▸ Instructions to follow: What lines below contain the string "return"? List them all.

▸ Task material:
-*-

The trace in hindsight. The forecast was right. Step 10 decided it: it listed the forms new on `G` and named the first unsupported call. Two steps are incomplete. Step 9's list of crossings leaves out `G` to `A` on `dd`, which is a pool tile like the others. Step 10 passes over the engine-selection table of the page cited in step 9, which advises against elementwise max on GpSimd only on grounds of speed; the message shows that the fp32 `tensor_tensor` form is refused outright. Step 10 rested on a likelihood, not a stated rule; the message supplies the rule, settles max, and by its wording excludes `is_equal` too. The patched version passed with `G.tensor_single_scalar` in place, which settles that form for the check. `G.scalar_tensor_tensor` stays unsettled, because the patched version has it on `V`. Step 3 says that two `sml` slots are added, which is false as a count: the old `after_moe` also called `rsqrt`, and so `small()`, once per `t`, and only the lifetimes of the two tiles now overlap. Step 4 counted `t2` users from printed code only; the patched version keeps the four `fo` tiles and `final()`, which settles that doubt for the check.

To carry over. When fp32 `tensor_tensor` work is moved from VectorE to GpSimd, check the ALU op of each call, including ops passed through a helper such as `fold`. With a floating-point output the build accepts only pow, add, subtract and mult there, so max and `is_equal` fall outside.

-*-

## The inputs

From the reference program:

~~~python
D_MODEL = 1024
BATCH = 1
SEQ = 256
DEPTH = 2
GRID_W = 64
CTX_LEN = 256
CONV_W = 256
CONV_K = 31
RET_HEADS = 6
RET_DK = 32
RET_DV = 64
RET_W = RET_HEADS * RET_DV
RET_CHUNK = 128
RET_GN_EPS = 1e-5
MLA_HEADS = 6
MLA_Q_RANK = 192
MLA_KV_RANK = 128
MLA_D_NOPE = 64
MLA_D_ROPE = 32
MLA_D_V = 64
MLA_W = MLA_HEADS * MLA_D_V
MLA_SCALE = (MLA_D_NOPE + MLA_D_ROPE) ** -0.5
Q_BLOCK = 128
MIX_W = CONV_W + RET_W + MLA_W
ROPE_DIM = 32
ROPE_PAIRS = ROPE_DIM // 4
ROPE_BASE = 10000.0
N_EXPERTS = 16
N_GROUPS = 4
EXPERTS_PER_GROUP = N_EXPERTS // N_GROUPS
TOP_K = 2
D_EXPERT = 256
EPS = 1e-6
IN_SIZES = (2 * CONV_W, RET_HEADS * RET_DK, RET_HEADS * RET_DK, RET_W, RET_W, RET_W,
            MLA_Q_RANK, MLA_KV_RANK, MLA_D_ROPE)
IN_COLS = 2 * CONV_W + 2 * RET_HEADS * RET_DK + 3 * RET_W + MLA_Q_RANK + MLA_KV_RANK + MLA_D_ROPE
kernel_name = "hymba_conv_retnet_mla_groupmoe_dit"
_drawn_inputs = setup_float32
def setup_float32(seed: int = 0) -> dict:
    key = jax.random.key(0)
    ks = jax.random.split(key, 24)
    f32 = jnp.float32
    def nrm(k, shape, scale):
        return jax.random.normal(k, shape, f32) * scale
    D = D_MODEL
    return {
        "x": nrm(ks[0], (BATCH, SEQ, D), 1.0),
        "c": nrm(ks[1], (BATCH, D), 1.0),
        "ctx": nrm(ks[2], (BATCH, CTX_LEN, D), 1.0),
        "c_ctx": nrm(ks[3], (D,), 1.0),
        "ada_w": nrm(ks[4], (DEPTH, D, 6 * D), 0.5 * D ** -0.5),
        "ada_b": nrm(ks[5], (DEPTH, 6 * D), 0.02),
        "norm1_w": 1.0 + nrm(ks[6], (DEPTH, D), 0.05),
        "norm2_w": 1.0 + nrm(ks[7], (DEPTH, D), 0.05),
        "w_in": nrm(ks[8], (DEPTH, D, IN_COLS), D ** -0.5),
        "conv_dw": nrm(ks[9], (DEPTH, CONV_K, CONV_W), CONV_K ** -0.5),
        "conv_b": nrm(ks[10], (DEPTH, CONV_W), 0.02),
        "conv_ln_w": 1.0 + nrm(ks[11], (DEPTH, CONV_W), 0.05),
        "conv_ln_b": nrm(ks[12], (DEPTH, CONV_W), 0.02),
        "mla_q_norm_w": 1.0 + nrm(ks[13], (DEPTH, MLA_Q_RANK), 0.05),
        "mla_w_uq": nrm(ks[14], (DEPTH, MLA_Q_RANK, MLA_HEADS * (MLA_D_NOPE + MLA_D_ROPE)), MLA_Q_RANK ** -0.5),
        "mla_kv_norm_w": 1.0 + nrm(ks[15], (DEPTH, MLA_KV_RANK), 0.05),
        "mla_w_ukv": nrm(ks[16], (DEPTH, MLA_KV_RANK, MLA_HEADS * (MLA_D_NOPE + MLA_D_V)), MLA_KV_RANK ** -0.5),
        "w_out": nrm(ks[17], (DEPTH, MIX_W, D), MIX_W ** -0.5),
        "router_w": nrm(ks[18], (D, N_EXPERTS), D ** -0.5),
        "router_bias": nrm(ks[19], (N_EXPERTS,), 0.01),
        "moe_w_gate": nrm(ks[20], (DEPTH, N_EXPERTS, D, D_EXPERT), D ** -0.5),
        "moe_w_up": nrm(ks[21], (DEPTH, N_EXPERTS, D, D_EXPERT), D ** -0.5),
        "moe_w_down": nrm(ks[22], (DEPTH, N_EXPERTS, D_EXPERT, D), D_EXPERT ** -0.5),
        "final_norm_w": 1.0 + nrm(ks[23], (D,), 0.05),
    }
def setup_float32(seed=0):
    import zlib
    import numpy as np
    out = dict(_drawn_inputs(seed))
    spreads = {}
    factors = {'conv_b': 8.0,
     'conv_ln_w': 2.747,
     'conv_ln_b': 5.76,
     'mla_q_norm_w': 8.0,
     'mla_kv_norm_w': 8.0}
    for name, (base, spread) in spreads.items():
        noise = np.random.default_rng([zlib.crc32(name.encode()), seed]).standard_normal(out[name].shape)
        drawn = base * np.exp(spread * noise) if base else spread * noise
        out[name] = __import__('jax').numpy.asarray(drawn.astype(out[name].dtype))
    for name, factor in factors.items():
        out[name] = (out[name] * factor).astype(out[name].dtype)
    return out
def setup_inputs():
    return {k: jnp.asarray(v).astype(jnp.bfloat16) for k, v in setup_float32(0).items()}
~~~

-*-

▸ Exercise answer:
        return jax.random.normal(k, shape, f32) * scale
    return {
    return out
    return {k: jnp.asarray(v).astype(jnp.bfloat16) for k, v in setup_float32(0).items()}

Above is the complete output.